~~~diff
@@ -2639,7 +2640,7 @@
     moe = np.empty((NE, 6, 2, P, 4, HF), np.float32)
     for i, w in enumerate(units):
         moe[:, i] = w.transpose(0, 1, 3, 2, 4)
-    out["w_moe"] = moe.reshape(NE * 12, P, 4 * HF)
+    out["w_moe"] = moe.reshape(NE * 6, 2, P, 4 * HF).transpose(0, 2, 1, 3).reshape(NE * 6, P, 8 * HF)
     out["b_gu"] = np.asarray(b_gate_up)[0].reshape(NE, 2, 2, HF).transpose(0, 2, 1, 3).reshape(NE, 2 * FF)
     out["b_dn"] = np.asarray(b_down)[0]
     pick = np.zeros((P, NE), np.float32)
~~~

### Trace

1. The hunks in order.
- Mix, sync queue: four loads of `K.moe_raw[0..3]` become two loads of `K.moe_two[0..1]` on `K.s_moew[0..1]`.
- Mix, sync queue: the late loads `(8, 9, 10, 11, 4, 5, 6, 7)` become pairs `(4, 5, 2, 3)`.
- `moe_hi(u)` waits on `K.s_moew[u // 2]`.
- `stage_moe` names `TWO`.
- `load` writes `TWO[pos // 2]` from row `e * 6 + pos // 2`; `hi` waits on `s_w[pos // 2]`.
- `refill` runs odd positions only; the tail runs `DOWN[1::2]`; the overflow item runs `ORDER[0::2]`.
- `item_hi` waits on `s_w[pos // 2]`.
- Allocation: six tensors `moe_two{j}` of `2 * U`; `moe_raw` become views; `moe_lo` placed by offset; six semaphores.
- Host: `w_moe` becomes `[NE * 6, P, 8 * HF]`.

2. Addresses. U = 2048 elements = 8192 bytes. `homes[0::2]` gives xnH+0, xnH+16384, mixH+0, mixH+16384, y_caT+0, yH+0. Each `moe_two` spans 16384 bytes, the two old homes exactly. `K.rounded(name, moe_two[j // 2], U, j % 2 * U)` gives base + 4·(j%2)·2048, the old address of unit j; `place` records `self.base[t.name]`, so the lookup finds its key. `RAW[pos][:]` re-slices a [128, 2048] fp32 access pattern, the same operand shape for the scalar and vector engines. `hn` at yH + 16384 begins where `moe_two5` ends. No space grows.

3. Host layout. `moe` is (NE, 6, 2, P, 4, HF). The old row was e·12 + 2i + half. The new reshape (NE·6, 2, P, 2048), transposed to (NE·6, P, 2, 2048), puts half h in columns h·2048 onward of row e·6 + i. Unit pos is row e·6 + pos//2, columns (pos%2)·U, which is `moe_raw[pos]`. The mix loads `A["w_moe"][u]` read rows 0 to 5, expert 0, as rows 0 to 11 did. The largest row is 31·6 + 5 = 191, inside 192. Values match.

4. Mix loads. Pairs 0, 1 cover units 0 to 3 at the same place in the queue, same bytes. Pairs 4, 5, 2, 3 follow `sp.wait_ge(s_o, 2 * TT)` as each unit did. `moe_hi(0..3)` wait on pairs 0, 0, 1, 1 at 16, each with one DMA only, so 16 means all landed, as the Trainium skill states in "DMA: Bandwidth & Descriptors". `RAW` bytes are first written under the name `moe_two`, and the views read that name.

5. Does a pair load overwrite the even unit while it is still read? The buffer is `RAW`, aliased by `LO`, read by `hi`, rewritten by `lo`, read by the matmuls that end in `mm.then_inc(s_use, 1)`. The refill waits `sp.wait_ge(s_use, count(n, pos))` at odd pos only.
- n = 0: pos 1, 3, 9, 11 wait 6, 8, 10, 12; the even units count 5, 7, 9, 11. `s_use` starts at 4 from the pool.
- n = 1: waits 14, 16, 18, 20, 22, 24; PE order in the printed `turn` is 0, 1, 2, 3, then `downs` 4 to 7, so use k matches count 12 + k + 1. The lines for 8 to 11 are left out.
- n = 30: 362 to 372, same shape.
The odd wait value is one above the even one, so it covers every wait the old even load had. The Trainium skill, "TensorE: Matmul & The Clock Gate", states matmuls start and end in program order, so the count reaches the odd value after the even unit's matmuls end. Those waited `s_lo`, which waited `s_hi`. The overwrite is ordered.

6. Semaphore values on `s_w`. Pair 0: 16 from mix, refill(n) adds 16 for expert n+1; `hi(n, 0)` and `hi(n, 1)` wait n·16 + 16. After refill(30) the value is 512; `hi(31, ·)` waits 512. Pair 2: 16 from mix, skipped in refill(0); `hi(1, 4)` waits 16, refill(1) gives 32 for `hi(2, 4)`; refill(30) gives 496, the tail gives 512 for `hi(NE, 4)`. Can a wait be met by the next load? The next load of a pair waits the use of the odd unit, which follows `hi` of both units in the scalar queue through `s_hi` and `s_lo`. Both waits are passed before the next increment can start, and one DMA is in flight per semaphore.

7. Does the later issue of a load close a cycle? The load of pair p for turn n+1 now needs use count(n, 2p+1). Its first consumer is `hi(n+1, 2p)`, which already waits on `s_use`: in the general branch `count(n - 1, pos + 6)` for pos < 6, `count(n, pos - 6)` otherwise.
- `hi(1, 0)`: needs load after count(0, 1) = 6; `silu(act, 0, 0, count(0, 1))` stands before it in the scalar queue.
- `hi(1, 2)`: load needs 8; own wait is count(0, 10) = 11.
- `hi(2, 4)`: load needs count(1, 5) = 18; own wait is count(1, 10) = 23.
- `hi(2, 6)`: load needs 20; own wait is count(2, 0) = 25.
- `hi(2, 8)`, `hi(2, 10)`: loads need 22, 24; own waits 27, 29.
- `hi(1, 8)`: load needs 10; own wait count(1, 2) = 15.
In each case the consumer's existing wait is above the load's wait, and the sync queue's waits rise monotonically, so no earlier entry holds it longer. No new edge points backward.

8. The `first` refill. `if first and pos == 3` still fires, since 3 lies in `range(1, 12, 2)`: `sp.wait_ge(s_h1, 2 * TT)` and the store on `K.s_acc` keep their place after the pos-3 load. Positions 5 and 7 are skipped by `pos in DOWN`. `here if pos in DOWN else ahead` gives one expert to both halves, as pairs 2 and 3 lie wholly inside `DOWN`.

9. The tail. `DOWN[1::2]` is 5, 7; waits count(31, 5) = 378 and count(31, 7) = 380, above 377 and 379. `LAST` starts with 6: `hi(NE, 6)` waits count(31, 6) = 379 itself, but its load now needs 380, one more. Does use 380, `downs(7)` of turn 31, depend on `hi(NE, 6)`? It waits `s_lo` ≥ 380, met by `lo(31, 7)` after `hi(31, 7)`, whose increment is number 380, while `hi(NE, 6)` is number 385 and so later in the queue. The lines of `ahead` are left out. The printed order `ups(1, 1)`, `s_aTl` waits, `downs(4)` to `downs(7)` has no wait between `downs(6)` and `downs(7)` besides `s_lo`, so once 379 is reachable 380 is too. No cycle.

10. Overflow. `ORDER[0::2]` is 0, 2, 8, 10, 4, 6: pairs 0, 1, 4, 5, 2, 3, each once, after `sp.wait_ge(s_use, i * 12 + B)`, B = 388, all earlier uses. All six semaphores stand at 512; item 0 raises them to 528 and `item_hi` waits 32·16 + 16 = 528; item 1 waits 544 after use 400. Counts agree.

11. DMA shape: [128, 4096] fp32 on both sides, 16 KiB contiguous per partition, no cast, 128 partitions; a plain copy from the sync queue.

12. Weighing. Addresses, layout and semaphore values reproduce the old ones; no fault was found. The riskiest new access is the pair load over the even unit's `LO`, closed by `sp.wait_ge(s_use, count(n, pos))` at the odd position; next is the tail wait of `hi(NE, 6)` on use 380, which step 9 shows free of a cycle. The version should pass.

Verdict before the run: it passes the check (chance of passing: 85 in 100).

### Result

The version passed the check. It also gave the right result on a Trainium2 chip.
◇ ◇ ◇ ◇ ◇ ◇ ◇
Problem requirements
A line qualifies when it holds the word "check"; report all qualifying lines from the records above.

Solved exercise
Verdict before the run: it passes the check (chance of passing: 85 in 100).
The version passed the check. It also gave the right result on a Trainium2 chip.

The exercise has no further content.